Exercise: Lines of the material that include the word "longer" are to be counted; only their number should be given.
┄┄┄┄┄┄┄┄┄┄
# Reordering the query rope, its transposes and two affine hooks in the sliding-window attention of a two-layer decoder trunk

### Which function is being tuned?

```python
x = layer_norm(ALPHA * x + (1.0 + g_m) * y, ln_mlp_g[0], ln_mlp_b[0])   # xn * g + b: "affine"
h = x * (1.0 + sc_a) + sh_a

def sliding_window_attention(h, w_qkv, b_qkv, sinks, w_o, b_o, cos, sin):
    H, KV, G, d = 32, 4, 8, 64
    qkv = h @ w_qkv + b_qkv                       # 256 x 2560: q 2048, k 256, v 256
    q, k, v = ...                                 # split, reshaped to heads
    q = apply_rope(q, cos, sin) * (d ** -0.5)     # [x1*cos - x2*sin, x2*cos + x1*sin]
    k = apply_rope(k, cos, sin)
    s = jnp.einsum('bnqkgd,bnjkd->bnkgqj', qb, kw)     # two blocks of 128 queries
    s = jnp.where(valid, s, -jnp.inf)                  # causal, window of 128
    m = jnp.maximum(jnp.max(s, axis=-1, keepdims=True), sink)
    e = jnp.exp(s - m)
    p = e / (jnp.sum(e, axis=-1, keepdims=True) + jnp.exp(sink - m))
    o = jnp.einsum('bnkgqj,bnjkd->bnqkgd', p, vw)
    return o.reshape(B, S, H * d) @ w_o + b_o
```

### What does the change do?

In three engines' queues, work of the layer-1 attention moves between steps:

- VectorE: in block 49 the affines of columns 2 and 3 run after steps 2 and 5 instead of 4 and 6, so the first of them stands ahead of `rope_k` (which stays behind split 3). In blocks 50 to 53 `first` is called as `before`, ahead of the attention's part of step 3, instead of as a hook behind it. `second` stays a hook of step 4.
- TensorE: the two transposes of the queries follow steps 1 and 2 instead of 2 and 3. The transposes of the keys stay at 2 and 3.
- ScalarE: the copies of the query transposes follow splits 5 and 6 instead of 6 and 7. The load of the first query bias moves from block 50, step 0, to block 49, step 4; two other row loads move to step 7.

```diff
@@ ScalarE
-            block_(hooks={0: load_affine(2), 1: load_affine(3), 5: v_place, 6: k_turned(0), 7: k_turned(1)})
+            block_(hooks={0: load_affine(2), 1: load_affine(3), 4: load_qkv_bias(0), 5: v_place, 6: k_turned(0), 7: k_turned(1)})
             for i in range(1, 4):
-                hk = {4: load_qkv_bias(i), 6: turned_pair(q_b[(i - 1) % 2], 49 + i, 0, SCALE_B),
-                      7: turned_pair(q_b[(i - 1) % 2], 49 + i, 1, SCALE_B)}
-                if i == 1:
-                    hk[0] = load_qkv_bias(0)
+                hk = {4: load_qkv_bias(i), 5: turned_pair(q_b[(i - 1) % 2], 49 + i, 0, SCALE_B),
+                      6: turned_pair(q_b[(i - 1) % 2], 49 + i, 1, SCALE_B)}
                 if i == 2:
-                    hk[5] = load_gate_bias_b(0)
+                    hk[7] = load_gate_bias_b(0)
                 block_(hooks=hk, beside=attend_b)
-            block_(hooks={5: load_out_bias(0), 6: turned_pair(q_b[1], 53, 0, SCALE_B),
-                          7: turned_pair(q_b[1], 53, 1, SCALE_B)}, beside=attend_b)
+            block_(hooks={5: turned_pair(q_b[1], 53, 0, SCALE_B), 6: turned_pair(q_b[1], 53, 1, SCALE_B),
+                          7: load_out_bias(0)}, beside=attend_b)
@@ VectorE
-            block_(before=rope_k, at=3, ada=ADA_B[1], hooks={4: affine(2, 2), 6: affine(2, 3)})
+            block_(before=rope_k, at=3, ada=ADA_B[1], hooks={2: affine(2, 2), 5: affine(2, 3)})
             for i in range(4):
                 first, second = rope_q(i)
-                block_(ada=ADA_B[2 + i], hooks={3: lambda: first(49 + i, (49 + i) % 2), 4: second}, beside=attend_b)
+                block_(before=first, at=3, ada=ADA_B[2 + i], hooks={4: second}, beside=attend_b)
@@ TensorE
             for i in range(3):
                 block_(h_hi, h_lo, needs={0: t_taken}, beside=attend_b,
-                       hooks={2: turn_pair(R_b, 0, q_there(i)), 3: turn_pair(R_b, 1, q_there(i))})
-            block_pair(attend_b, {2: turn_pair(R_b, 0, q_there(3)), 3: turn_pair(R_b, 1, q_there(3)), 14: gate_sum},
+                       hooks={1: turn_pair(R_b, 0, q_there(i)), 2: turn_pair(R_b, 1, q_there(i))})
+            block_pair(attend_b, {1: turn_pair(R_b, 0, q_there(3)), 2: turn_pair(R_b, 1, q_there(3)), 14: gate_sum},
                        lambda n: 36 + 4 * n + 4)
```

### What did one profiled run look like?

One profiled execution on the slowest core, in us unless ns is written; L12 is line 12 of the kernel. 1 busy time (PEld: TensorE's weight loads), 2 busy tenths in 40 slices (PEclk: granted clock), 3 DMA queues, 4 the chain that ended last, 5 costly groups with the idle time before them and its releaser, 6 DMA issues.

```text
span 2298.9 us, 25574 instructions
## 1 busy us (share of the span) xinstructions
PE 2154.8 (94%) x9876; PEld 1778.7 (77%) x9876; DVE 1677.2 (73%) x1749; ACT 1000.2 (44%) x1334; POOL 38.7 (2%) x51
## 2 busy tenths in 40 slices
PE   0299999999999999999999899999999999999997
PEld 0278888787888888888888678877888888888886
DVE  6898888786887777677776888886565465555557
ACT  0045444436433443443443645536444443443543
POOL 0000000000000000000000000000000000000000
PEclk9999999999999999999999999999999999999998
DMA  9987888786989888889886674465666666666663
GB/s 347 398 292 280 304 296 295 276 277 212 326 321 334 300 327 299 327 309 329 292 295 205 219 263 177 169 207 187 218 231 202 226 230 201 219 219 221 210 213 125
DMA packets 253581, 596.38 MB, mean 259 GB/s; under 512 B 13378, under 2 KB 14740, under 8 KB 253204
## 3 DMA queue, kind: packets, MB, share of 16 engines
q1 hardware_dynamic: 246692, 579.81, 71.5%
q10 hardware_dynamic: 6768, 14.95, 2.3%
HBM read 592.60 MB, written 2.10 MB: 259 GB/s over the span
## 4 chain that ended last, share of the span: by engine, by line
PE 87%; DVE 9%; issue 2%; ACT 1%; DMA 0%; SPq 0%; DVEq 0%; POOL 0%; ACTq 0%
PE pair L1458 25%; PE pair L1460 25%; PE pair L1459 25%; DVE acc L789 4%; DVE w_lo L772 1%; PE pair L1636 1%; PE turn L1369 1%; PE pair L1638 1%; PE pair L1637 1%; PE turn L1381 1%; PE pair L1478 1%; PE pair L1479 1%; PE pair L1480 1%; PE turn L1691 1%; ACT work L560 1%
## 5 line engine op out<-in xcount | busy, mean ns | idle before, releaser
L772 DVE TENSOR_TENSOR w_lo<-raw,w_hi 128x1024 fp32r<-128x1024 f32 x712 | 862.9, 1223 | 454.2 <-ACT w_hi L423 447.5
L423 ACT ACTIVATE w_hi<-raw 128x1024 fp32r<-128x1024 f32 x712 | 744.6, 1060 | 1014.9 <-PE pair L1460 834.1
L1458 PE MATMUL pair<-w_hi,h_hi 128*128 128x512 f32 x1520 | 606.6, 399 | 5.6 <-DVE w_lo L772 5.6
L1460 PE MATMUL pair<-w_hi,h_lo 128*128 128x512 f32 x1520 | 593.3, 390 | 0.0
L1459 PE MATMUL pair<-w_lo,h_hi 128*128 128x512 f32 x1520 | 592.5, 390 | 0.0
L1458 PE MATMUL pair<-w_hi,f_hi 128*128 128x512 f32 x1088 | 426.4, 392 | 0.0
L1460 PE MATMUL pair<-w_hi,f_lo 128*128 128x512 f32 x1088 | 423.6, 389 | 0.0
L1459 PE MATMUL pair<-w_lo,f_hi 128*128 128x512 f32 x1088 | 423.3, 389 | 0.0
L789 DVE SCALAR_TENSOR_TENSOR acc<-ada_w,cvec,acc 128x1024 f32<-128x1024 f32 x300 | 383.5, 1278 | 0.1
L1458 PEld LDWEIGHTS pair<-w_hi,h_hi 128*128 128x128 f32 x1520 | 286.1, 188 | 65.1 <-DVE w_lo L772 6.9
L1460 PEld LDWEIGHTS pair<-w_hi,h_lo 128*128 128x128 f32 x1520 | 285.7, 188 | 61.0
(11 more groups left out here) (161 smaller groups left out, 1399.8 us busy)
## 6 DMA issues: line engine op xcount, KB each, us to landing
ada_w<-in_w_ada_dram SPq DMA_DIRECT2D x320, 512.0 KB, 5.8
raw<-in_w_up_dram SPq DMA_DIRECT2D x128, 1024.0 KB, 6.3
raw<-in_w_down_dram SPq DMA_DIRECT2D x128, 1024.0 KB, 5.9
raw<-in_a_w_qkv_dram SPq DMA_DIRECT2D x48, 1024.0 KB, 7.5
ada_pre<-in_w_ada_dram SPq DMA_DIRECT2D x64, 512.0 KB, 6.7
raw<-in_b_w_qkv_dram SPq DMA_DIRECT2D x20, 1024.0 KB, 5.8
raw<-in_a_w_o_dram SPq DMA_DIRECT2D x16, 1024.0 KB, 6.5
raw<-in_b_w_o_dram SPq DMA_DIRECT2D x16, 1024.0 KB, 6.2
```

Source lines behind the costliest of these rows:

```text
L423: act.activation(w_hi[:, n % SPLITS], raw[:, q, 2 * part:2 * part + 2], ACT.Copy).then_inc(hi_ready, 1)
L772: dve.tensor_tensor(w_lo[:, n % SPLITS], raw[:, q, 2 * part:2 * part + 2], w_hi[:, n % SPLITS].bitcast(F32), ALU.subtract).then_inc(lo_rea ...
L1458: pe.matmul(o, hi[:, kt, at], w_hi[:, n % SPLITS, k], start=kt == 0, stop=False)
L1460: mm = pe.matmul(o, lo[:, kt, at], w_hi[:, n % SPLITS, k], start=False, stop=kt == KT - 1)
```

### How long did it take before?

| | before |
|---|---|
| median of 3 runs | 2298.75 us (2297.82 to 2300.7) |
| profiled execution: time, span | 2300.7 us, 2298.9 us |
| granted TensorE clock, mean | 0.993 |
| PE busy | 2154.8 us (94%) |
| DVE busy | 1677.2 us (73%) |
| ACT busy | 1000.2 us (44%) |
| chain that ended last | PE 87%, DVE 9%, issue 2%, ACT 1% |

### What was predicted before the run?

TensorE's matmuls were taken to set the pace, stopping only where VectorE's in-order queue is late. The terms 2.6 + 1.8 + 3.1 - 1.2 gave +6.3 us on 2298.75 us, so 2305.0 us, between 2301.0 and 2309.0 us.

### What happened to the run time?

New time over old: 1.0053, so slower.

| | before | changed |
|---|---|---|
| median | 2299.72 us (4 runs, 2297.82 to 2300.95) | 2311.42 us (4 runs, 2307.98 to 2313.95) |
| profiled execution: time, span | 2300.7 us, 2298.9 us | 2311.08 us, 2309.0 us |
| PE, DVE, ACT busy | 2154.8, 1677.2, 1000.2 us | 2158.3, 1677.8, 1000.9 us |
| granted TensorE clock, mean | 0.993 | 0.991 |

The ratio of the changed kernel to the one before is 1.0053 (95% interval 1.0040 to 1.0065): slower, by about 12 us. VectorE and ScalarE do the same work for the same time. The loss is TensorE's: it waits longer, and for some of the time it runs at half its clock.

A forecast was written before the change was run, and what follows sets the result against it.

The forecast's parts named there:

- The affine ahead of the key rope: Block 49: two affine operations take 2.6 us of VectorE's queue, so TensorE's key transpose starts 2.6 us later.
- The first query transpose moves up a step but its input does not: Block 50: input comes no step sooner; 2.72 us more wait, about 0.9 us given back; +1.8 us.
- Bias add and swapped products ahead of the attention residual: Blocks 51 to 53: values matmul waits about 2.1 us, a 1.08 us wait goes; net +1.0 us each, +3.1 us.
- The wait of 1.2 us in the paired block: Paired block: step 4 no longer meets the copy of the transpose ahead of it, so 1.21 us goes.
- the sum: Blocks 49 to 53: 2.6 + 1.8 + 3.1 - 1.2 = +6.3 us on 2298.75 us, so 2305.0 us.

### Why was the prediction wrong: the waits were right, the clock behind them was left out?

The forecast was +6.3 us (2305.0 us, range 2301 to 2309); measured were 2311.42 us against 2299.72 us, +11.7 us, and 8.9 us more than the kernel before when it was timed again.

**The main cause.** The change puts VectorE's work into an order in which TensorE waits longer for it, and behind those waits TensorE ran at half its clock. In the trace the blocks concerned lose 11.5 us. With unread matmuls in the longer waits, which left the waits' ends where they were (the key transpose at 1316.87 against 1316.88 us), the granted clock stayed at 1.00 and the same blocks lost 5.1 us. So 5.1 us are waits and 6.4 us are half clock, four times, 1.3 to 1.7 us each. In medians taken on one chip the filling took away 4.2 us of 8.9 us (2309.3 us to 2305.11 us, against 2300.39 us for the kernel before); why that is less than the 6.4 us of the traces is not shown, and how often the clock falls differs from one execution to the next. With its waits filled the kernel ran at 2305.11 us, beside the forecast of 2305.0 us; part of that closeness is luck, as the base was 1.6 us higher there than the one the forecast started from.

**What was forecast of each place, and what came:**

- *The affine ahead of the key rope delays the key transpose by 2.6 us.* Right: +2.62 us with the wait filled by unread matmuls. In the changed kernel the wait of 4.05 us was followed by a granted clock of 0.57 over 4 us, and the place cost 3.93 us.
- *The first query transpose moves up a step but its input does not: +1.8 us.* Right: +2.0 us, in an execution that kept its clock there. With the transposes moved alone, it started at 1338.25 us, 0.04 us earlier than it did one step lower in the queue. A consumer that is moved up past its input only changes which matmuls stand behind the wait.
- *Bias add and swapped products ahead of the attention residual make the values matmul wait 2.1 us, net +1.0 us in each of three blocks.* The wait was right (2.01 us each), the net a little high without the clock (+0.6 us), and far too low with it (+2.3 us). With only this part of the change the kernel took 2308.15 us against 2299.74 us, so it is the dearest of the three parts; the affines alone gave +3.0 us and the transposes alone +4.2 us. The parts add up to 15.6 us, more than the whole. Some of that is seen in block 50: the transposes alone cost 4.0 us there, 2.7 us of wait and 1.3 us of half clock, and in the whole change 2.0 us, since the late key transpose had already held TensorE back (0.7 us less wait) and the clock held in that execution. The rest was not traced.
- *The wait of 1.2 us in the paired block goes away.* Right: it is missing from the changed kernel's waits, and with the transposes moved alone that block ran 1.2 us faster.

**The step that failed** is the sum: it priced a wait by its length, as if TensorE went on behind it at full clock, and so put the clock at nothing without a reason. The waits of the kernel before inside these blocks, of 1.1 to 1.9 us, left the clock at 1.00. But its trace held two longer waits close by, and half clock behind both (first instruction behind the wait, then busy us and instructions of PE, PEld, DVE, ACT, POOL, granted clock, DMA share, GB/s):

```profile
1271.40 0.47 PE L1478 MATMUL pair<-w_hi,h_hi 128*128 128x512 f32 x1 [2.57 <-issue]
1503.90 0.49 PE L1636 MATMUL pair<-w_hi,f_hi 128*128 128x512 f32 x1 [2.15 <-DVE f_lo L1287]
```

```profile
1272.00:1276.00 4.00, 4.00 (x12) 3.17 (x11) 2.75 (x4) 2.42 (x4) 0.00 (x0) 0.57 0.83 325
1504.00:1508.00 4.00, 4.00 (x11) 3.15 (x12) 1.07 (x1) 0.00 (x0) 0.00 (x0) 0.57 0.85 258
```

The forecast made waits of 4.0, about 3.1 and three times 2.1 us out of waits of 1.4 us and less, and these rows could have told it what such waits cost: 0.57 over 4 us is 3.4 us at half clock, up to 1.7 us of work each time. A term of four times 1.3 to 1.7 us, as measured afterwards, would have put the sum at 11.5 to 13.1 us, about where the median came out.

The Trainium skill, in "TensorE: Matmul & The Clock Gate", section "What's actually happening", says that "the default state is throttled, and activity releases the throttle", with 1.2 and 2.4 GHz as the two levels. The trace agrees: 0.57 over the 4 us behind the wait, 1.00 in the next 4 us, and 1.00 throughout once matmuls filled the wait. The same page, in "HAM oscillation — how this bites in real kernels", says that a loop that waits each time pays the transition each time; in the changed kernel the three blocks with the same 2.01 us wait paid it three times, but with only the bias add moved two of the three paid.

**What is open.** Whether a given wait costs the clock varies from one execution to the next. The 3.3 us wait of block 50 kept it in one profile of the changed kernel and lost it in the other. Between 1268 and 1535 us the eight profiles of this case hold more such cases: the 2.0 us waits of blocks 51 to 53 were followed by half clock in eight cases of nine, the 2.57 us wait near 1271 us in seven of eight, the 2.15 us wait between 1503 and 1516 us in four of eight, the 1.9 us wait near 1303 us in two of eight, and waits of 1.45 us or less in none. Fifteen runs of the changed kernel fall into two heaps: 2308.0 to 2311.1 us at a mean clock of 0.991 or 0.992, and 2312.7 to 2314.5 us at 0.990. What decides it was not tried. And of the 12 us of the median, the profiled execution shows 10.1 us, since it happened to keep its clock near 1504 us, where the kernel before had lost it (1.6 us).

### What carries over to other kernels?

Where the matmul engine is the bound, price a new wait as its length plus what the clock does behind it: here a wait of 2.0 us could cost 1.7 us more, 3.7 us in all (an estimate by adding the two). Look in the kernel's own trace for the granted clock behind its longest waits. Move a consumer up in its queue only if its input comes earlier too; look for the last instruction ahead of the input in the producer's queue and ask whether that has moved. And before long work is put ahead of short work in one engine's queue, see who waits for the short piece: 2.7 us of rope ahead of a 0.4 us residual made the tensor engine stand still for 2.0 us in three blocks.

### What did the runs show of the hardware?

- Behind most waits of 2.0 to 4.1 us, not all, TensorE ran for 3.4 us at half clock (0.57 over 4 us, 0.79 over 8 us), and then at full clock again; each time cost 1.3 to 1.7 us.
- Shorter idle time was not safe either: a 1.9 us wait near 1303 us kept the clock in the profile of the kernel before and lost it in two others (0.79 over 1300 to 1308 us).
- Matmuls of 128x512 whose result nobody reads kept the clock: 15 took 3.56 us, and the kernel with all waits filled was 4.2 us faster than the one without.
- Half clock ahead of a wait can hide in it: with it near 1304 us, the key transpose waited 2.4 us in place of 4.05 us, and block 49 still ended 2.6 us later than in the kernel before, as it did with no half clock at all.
┄┄┄┄┄┄┄┄┄┄
Result below: 4